## [PROBLEM REQUIREMENTS]
Which lines in the records below include the word "cols"? Report each of them in full.

## [MATERIALS PROVIDED]

--- --- ---

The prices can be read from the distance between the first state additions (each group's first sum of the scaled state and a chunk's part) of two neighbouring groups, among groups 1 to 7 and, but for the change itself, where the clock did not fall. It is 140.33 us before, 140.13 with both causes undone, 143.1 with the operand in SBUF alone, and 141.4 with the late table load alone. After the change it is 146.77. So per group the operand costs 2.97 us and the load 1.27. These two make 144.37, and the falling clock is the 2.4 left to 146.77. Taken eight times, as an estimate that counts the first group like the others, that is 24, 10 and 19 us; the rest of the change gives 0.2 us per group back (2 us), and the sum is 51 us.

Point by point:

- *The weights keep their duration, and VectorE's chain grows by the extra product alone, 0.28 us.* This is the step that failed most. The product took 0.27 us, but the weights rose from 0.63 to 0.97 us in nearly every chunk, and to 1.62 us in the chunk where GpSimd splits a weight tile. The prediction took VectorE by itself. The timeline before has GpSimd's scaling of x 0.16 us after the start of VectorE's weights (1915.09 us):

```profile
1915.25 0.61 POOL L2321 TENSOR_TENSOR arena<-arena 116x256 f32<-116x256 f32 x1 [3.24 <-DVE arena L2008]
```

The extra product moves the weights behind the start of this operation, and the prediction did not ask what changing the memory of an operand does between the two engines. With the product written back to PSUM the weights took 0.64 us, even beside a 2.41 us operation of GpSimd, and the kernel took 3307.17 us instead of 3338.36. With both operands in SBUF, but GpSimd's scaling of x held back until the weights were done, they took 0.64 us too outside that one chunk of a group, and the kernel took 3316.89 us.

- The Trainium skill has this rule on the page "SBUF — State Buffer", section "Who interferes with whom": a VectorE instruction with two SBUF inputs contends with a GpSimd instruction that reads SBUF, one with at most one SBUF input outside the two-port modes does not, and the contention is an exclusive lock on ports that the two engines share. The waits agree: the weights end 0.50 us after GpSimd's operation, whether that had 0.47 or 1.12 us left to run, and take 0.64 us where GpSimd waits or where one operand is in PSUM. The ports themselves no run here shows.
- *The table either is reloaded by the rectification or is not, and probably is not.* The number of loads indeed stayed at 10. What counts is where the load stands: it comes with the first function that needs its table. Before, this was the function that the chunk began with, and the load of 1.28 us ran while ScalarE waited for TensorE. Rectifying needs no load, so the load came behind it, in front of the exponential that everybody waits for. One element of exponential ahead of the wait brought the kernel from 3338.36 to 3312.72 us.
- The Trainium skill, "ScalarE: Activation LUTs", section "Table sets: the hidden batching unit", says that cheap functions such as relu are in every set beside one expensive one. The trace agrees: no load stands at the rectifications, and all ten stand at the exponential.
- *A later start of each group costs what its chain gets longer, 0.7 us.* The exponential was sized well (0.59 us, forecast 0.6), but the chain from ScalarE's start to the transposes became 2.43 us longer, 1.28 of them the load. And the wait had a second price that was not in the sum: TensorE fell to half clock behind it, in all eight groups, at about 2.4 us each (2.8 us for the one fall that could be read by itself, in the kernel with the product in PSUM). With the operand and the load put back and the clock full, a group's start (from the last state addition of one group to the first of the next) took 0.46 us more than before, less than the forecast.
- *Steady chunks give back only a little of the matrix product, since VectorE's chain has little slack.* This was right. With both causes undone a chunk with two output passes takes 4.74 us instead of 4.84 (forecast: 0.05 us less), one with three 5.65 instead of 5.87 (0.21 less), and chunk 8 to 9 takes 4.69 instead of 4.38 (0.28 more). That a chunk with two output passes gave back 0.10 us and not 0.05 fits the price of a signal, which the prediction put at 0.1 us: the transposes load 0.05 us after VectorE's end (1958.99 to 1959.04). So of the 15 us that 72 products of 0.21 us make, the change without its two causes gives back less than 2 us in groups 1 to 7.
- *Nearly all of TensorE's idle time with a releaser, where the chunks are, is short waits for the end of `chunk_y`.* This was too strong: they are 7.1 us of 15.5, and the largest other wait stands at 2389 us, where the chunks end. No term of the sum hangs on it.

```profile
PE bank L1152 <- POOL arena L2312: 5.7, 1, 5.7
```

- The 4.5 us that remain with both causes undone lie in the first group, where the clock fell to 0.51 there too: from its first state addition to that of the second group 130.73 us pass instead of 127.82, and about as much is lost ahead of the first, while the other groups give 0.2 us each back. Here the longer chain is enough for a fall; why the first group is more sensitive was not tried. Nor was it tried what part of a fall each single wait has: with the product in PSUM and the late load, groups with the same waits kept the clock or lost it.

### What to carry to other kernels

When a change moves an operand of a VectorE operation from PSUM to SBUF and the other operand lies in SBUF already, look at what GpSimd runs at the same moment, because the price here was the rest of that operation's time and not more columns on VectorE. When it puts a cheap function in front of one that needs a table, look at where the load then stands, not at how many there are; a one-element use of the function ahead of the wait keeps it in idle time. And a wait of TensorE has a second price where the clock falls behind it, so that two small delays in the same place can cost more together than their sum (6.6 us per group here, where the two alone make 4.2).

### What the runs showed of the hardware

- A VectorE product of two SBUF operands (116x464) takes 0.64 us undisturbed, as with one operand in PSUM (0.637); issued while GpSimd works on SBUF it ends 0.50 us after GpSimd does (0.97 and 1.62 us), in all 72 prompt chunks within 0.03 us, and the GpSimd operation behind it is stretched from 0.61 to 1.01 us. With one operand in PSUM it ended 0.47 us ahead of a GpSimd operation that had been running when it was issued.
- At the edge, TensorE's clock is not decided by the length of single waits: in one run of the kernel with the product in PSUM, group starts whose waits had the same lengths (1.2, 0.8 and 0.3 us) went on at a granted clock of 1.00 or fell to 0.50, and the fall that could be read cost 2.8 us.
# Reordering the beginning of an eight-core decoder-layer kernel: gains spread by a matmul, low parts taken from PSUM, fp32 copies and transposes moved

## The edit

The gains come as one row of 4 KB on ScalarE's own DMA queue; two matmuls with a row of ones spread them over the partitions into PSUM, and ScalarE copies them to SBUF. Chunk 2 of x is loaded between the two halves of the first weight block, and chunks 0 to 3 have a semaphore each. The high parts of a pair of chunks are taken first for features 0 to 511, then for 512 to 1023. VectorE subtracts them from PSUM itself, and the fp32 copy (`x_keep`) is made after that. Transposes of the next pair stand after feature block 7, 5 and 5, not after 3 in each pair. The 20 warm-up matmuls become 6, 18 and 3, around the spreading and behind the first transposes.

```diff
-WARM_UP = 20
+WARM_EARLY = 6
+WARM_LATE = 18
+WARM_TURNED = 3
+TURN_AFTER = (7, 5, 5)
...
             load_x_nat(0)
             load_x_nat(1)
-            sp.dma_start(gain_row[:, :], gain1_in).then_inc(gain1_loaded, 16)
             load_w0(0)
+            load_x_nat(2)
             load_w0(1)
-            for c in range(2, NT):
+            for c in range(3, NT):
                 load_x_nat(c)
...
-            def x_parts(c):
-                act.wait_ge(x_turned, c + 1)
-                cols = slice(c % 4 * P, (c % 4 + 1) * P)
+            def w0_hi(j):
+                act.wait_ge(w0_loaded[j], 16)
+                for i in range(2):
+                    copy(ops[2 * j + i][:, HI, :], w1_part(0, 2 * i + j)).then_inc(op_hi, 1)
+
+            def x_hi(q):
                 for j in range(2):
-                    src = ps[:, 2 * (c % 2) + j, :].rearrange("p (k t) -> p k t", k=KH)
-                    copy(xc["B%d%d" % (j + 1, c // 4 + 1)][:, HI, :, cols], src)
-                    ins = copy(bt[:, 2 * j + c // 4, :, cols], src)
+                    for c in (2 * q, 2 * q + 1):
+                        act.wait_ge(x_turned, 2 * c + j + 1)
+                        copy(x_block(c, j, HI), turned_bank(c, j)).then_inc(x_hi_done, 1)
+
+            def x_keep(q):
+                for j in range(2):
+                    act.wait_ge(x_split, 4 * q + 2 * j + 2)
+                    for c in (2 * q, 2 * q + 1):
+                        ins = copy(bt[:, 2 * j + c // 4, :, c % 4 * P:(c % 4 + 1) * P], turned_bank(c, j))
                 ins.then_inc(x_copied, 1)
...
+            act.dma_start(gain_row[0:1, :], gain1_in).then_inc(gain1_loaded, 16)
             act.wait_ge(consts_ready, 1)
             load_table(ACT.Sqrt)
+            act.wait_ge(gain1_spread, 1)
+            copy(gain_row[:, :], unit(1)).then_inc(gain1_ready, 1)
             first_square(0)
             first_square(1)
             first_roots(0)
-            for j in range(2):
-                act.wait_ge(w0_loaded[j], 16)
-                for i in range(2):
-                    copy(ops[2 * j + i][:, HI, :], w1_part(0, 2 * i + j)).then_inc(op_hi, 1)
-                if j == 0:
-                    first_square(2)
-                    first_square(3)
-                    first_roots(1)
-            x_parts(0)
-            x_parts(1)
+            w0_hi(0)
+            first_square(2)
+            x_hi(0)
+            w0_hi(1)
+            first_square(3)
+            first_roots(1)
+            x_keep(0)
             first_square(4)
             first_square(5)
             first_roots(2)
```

--- --- ---

## [SOLUTION TO THIS PROBLEM]
-                cols = slice(c % 4 * P, (c % 4 + 1) * P)
-                    copy(xc["B%d%d" % (j + 1, c // 4 + 1)][:, HI, :, cols], src)
-                    ins = copy(bt[:, 2 * j + c // 4, :, cols], src)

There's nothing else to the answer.